## About this exercise
Begin at the line containing "7. The aliases" in the entries below and end at the line containing "pattern is kept."; transcribe that range exactly and nothing outside it.

## Provided data
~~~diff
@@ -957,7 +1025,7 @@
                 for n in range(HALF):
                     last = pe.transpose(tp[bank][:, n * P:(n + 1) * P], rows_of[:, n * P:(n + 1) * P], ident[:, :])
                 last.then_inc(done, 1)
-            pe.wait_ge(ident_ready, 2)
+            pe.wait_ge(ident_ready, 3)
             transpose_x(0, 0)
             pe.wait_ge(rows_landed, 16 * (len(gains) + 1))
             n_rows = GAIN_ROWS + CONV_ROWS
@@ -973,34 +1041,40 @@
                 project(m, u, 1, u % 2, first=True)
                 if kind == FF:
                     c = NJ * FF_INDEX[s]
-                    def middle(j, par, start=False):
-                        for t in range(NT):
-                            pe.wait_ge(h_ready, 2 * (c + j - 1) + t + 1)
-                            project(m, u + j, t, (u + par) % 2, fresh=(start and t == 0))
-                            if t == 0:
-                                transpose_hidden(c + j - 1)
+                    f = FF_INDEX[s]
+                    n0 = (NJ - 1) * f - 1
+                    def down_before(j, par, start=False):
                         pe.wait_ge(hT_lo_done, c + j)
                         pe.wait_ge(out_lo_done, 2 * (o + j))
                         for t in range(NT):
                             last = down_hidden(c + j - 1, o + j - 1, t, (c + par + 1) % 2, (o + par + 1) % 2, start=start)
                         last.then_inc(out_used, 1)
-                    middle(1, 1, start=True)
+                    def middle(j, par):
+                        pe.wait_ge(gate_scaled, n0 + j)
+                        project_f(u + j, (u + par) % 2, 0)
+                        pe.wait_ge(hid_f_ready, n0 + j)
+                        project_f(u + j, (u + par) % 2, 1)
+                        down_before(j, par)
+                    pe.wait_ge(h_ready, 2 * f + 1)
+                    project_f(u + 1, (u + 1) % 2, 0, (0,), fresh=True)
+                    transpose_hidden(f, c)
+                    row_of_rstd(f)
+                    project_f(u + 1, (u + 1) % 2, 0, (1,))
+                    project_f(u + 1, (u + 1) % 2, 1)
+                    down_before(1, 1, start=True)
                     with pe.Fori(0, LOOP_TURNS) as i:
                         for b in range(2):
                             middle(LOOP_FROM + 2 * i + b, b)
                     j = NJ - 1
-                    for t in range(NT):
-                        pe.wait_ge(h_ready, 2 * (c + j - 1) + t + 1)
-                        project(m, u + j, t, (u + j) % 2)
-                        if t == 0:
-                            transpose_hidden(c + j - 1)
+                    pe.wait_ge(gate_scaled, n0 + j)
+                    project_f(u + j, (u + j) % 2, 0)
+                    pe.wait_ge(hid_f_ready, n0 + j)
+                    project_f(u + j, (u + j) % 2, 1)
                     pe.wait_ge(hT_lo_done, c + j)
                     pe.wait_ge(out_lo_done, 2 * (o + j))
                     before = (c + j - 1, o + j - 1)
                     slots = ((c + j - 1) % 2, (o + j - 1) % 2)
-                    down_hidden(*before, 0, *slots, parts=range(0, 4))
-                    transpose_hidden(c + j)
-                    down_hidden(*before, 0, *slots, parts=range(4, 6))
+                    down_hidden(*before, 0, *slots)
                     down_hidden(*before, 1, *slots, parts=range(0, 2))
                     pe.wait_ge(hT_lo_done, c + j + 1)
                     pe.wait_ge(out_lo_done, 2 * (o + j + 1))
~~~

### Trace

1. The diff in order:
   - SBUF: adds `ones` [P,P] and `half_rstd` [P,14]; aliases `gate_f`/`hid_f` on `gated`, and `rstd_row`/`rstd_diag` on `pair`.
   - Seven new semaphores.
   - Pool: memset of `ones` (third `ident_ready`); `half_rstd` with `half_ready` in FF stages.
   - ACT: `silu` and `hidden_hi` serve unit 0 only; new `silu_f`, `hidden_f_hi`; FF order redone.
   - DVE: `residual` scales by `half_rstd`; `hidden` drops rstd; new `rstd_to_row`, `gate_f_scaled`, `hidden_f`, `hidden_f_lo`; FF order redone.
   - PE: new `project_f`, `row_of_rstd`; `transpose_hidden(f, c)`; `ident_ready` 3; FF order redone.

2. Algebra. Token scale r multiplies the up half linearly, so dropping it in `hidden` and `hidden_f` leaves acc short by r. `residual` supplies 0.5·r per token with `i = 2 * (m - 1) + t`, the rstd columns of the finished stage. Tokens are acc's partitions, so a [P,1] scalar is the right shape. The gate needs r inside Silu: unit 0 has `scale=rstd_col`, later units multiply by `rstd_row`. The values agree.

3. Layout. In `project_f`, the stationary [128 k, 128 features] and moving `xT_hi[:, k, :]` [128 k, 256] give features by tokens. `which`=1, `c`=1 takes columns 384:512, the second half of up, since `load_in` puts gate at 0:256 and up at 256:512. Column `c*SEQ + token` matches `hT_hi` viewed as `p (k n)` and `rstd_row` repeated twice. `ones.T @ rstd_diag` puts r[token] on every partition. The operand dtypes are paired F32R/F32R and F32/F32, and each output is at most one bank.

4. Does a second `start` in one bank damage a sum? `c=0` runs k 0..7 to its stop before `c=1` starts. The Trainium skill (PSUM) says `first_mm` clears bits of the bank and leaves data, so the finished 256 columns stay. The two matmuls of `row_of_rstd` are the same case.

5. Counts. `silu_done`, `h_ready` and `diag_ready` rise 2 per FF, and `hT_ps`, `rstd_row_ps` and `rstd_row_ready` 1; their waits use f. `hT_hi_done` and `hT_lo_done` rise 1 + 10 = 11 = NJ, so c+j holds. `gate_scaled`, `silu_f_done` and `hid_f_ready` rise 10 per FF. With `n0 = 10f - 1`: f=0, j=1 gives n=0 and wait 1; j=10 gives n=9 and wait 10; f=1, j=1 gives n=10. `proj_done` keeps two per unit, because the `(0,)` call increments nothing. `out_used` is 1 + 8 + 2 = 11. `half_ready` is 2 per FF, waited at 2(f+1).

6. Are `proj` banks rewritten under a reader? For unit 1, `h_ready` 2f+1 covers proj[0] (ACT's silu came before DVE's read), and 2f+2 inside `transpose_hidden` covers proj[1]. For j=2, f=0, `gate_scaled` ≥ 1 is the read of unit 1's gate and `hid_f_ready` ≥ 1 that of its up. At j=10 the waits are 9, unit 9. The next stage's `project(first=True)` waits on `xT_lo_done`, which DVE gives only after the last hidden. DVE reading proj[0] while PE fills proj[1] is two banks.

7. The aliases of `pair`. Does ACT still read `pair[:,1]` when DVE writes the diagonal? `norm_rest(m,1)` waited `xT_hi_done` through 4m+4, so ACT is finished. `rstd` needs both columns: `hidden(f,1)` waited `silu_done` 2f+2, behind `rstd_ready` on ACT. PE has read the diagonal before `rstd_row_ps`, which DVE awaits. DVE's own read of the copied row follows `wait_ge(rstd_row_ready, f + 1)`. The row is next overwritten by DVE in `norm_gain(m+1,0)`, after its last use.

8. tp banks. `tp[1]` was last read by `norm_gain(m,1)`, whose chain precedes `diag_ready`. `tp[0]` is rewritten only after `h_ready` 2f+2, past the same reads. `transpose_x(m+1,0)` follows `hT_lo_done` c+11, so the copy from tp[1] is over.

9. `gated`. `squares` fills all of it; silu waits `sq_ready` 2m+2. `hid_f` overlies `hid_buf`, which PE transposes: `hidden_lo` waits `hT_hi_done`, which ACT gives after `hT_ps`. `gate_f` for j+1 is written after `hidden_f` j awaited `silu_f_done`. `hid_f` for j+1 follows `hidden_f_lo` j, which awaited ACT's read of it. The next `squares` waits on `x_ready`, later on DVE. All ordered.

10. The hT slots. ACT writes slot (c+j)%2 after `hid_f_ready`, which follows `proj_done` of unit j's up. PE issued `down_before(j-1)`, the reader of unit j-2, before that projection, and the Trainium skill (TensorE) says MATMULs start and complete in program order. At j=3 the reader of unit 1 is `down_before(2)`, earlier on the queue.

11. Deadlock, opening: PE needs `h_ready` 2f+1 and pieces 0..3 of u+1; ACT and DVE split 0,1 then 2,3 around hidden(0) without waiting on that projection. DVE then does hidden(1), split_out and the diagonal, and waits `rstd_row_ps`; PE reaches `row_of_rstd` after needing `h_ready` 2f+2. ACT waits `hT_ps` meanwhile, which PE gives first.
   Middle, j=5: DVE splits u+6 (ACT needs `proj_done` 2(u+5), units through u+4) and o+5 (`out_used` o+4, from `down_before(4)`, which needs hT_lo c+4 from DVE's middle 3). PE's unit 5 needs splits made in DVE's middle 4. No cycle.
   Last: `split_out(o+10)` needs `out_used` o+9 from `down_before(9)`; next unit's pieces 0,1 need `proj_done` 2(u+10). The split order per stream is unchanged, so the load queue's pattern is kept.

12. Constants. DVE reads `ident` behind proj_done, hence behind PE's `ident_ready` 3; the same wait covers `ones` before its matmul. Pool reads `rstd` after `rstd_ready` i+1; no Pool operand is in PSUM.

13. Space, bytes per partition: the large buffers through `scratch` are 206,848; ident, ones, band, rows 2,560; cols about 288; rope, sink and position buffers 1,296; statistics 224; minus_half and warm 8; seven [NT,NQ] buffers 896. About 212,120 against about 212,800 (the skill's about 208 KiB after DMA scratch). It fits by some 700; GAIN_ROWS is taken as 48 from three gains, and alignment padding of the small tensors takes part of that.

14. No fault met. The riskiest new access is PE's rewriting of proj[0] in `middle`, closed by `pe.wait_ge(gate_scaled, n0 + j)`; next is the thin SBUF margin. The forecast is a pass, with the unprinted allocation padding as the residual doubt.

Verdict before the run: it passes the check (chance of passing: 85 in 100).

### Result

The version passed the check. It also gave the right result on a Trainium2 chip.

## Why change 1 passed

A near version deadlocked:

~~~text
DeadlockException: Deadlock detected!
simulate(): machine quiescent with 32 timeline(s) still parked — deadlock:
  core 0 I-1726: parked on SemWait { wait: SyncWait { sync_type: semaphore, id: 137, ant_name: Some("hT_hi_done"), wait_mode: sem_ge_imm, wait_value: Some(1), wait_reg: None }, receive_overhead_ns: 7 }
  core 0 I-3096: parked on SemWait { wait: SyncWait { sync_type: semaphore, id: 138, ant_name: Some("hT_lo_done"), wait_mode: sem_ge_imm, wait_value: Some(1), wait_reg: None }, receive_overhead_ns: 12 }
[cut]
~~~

## Response area
7. The aliases of `pair`. Does ACT still read `pair[:,1]` when DVE writes the diagonal? `norm_rest(m,1)` waited `xT_hi_done` through 4m+4, so ACT is finished. `rstd` needs both columns: `hidden(f,1)` waited `silu_done` 2f+2, behind `rstd_ready` on ACT. PE has read the diagonal before `rstd_row_ps`, which DVE awaits. DVE's own read of the copied row follows `wait_ge(rstd_row_ready, f + 1)`. The row is next overwritten by DVE in `norm_gain(m+1,0)`, after its last use.

8. tp banks. `tp[1]` was last read by `norm_gain(m,1)`, whose chain precedes `diag_ready`. `tp[0]` is rewritten only after `h_ready` 2f+2, past the same reads. `transpose_x(m+1,0)` follows `hT_lo_done` c+11, so the copy from tp[1] is over.

9. `gated`. `squares` fills all of it; silu waits `sq_ready` 2m+2. `hid_f` overlies `hid_buf`, which PE transposes: `hidden_lo` waits `hT_hi_done`, which ACT gives after `hT_ps`. `gate_f` for j+1 is written after `hidden_f` j awaited `silu_f_done`. `hid_f` for j+1 follows `hidden_f_lo` j, which awaited ACT's read of it. The next `squares` waits on `x_ready`, later on DVE. All ordered.

10. The hT slots. ACT writes slot (c+j)%2 after `hid_f_ready`, which follows `proj_done` of unit j's up. PE issued `down_before(j-1)`, the reader of unit j-2, before that projection, and the Trainium skill (TensorE) says MATMULs start and complete in program order. At j=3 the reader of unit 1 is `down_before(2)`, earlier on the queue.

11. Deadlock, opening: PE needs `h_ready` 2f+1 and pieces 0..3 of u+1; ACT and DVE split 0,1 then 2,3 around hidden(0) without waiting on that projection. DVE then does hidden(1), split_out and the diagonal, and waits `rstd_row_ps`; PE reaches `row_of_rstd` after needing `h_ready` 2f+2. ACT waits `hT_ps` meanwhile, which PE gives first.
   Middle, j=5: DVE splits u+6 (ACT needs `proj_done` 2(u+5), units through u+4) and o+5 (`out_used` o+4, from `down_before(4)`, which needs hT_lo c+4 from DVE's middle 3). PE's unit 5 needs splits made in DVE's middle 4. No cycle.
   Last: `split_out(o+10)` needs `out_used` o+9 from `down_before(9)`; next unit's pieces 0,1 need `proj_done` 2(u+10). The split order per stream is unchanged, so the load queue's pattern is kept.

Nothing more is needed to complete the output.